• **TASK PROMPT**
Quote the records below word for word, please, from the very first line through the one that contains "cmp_w1_k: float32 [1, 32, 128, 128]", and nothing beyond it.

• **RECORD SET**
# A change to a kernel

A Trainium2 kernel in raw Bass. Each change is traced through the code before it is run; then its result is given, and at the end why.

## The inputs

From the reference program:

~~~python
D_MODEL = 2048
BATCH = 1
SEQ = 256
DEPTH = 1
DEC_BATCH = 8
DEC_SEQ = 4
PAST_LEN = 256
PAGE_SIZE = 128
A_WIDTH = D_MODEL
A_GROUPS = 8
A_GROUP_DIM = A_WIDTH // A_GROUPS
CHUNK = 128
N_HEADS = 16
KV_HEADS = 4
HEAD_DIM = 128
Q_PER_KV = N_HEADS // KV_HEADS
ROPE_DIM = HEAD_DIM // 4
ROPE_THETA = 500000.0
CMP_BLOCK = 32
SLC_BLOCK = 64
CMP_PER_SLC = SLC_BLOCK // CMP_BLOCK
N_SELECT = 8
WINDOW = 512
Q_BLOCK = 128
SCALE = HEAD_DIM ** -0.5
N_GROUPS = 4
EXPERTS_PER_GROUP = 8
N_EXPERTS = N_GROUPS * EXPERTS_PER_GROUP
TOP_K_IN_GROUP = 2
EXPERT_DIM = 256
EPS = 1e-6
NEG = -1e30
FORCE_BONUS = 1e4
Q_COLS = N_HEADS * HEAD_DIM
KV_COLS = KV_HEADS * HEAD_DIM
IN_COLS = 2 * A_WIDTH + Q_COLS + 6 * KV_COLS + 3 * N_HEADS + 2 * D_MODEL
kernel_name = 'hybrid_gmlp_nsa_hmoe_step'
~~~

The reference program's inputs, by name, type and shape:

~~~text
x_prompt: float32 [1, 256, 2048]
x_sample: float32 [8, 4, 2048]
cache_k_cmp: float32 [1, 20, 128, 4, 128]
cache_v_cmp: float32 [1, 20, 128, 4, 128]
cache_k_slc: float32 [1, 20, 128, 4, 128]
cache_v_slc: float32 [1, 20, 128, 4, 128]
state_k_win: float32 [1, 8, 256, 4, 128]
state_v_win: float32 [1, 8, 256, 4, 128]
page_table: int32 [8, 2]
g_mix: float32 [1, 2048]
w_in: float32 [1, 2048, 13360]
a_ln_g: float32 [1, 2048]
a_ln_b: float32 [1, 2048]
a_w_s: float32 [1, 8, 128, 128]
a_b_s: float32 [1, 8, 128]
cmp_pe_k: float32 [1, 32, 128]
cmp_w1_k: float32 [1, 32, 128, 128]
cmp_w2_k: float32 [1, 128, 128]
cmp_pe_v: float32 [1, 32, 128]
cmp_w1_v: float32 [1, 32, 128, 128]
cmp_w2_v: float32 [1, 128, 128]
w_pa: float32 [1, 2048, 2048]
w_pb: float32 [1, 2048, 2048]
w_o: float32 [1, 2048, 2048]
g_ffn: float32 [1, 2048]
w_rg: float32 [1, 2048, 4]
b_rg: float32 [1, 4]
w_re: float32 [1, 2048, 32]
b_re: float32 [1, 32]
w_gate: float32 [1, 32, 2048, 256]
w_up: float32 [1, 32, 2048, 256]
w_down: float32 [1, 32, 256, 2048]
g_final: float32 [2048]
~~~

• **RESPONSE TO THIS TASK**
# A change to a kernel

A Trainium2 kernel in raw Bass. Each change is traced through the code before it is run; then its result is given, and at the end why.

## The inputs

From the reference program:

~~~python
D_MODEL = 2048
BATCH = 1
SEQ = 256
DEPTH = 1
DEC_BATCH = 8
DEC_SEQ = 4
PAST_LEN = 256
PAGE_SIZE = 128
A_WIDTH = D_MODEL
A_GROUPS = 8
A_GROUP_DIM = A_WIDTH // A_GROUPS
CHUNK = 128
N_HEADS = 16
KV_HEADS = 4
HEAD_DIM = 128
Q_PER_KV = N_HEADS // KV_HEADS
ROPE_DIM = HEAD_DIM // 4
ROPE_THETA = 500000.0
CMP_BLOCK = 32
SLC_BLOCK = 64
CMP_PER_SLC = SLC_BLOCK // CMP_BLOCK
N_SELECT = 8
WINDOW = 512
Q_BLOCK = 128
SCALE = HEAD_DIM ** -0.5
N_GROUPS = 4
EXPERTS_PER_GROUP = 8
N_EXPERTS = N_GROUPS * EXPERTS_PER_GROUP
TOP_K_IN_GROUP = 2
EXPERT_DIM = 256
EPS = 1e-6
NEG = -1e30
FORCE_BONUS = 1e4
Q_COLS = N_HEADS * HEAD_DIM
KV_COLS = KV_HEADS * HEAD_DIM
IN_COLS = 2 * A_WIDTH + Q_COLS + 6 * KV_COLS + 3 * N_HEADS + 2 * D_MODEL
kernel_name = 'hybrid_gmlp_nsa_hmoe_step'
~~~

The reference program's inputs, by name, type and shape:

~~~text
x_prompt: float32 [1, 256, 2048]
x_sample: float32 [8, 4, 2048]
cache_k_cmp: float32 [1, 20, 128, 4, 128]
cache_v_cmp: float32 [1, 20, 128, 4, 128]
cache_k_slc: float32 [1, 20, 128, 4, 128]
cache_v_slc: float32 [1, 20, 128, 4, 128]
state_k_win: float32 [1, 8, 256, 4, 128]
state_v_win: float32 [1, 8, 256, 4, 128]
page_table: int32 [8, 2]
g_mix: float32 [1, 2048]
w_in: float32 [1, 2048, 13360]
a_ln_g: float32 [1, 2048]
a_ln_b: float32 [1, 2048]
a_w_s: float32 [1, 8, 128, 128]
a_b_s: float32 [1, 8, 128]
cmp_pe_k: float32 [1, 32, 128]
cmp_w1_k: float32 [1, 32, 128, 128]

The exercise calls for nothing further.